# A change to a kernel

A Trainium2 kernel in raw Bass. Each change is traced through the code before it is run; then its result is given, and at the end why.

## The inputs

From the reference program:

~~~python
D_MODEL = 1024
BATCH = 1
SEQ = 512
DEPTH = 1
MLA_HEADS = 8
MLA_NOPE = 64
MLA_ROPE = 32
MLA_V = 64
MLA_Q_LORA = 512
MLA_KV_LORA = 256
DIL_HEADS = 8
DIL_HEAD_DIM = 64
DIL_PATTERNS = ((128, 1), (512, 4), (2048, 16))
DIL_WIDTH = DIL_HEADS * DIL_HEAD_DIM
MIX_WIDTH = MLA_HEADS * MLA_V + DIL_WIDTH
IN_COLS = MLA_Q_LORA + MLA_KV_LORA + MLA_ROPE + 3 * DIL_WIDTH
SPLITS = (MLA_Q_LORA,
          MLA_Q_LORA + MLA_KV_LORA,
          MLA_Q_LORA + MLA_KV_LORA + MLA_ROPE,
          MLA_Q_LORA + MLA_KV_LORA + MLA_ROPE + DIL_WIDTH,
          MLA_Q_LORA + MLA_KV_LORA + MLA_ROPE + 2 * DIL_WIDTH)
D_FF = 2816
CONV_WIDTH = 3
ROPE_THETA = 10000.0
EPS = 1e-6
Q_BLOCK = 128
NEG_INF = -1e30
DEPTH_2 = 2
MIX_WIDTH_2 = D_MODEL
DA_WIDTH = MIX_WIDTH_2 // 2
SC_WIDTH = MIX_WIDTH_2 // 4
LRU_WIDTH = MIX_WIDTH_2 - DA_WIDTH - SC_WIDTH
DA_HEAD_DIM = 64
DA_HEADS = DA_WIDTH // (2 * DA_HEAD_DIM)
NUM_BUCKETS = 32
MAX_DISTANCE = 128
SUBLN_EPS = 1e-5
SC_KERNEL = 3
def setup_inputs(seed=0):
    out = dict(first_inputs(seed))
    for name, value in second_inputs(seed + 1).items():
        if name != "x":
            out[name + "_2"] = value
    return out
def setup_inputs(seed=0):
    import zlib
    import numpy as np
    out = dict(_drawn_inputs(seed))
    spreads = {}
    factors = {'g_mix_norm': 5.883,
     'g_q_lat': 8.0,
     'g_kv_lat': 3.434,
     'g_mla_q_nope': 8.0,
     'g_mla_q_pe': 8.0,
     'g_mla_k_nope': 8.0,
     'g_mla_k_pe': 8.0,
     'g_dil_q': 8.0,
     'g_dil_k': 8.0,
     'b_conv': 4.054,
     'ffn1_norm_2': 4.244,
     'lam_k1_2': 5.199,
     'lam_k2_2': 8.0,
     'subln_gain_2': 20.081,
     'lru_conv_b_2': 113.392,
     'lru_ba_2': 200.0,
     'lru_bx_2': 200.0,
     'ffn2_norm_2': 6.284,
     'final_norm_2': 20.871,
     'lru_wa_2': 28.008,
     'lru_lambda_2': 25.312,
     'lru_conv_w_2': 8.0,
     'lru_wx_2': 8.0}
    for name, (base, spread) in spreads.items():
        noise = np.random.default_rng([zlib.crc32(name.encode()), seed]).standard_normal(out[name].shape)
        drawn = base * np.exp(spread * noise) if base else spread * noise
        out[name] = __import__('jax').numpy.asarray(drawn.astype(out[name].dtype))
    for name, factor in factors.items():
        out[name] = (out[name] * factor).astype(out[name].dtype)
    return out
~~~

+++

* What the exercise asks
A verbatim transcription is needed of the lines above, starting at the line with "Q_BLOCK = 128" and ending at the line with "import zlib", both included, and of nothing else.

* Written solution
Q_BLOCK = 128
NEG_INF = -1e30
DEPTH_2 = 2
MIX_WIDTH_2 = D_MODEL
DA_WIDTH = MIX_WIDTH_2 // 2
SC_WIDTH = MIX_WIDTH_2 // 4
LRU_WIDTH = MIX_WIDTH_2 - DA_WIDTH - SC_WIDTH
DA_HEAD_DIM = 64
DA_HEADS = DA_WIDTH // (2 * DA_HEAD_DIM)
NUM_BUCKETS = 32
MAX_DISTANCE = 128
SUBLN_EPS = 1e-5
SC_KERNEL = 3
def setup_inputs(seed=0):
    out = dict(first_inputs(seed))
    for name, value in second_inputs(seed + 1).items():
        if name != "x":
            out[name + "_2"] = value
    return out
def setup_inputs(seed=0):
    import zlib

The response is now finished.